• **PROBLEM**: Please copy out the entries below exactly, beginning with the line that contains "N_B_LAYERS = DEPTH - N_A_LAYERS" and ending with the line that contains "MOE_EXPERTS = MOE_GROUPS", and include nothing outside that span.

• **RECORDED DATA**:
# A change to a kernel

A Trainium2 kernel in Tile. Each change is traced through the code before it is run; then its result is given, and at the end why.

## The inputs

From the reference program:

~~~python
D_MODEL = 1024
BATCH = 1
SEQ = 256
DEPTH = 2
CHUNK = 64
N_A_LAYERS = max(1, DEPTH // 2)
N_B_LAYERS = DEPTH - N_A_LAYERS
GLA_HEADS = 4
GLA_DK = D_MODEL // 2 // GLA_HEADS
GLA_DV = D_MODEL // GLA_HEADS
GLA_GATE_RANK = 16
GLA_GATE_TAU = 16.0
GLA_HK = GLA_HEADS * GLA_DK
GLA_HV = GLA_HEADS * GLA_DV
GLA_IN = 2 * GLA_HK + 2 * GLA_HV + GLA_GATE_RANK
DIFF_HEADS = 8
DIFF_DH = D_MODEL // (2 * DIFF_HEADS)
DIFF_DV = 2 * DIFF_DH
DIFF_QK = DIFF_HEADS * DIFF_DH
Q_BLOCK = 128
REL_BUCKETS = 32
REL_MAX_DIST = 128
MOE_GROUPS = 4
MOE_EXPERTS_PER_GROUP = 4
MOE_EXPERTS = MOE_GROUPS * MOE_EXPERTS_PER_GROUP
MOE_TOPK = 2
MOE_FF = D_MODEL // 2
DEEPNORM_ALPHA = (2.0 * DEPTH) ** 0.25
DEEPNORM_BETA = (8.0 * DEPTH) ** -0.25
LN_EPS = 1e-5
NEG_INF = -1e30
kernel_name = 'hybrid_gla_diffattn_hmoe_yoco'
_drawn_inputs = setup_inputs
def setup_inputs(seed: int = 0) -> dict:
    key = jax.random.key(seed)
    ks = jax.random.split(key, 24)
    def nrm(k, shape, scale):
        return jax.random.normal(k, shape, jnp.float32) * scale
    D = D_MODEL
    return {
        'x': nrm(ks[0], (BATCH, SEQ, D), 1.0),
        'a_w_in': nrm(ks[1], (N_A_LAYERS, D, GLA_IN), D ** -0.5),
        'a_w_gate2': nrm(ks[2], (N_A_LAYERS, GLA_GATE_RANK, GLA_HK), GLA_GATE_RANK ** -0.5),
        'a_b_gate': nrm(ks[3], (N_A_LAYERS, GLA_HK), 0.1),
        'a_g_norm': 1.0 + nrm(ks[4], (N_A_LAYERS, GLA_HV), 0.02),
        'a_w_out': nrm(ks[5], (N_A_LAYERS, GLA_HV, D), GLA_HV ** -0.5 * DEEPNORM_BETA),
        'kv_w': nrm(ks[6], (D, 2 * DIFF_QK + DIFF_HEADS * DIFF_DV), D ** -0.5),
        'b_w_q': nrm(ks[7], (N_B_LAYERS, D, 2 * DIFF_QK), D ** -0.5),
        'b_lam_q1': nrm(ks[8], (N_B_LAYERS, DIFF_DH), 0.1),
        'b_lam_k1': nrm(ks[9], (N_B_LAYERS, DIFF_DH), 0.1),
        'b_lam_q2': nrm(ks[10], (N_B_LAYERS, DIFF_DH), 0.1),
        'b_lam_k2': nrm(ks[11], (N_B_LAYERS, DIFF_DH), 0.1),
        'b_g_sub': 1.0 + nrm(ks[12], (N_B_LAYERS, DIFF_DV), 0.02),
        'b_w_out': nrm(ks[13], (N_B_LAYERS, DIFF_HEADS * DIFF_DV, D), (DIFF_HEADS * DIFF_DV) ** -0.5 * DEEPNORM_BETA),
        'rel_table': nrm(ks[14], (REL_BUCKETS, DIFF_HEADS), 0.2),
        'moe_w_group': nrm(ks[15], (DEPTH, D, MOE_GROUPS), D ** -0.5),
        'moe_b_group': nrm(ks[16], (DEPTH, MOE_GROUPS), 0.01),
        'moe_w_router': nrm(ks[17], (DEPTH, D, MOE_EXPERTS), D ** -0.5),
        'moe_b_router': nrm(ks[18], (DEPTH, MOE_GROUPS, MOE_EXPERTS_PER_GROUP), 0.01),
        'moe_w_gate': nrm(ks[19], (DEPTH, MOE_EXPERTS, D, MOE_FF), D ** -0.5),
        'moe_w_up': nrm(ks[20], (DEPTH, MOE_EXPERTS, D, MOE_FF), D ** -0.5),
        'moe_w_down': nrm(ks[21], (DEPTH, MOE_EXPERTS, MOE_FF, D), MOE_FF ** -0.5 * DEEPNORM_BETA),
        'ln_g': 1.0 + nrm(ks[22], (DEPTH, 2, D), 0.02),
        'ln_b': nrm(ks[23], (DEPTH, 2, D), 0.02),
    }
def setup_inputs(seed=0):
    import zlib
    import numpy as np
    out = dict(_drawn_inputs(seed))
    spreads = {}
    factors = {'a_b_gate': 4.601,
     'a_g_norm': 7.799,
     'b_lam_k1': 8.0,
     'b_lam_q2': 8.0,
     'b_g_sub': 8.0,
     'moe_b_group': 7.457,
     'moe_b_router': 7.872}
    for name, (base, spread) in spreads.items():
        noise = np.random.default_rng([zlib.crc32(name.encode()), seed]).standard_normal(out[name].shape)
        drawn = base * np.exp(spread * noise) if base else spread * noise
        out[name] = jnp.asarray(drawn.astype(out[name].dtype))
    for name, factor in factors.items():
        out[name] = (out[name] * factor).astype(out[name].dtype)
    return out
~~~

• **EXERCISE SOLUTION**:
N_B_LAYERS = DEPTH - N_A_LAYERS
GLA_HEADS = 4
GLA_DK = D_MODEL // 2 // GLA_HEADS
GLA_DV = D_MODEL // GLA_HEADS
GLA_GATE_RANK = 16
GLA_GATE_TAU = 16.0
GLA_HK = GLA_HEADS * GLA_DK
GLA_HV = GLA_HEADS * GLA_DV
GLA_IN = 2 * GLA_HK + 2 * GLA_HV + GLA_GATE_RANK
DIFF_HEADS = 8
DIFF_DH = D_MODEL // (2 * DIFF_HEADS)
DIFF_DV = 2 * DIFF_DH
DIFF_QK = DIFF_HEADS * DIFF_DH
Q_BLOCK = 128
REL_BUCKETS = 32
REL_MAX_DIST = 128
MOE_GROUPS = 4
MOE_EXPERTS_PER_GROUP = 4
MOE_EXPERTS = MOE_GROUPS * MOE_EXPERTS_PER_GROUP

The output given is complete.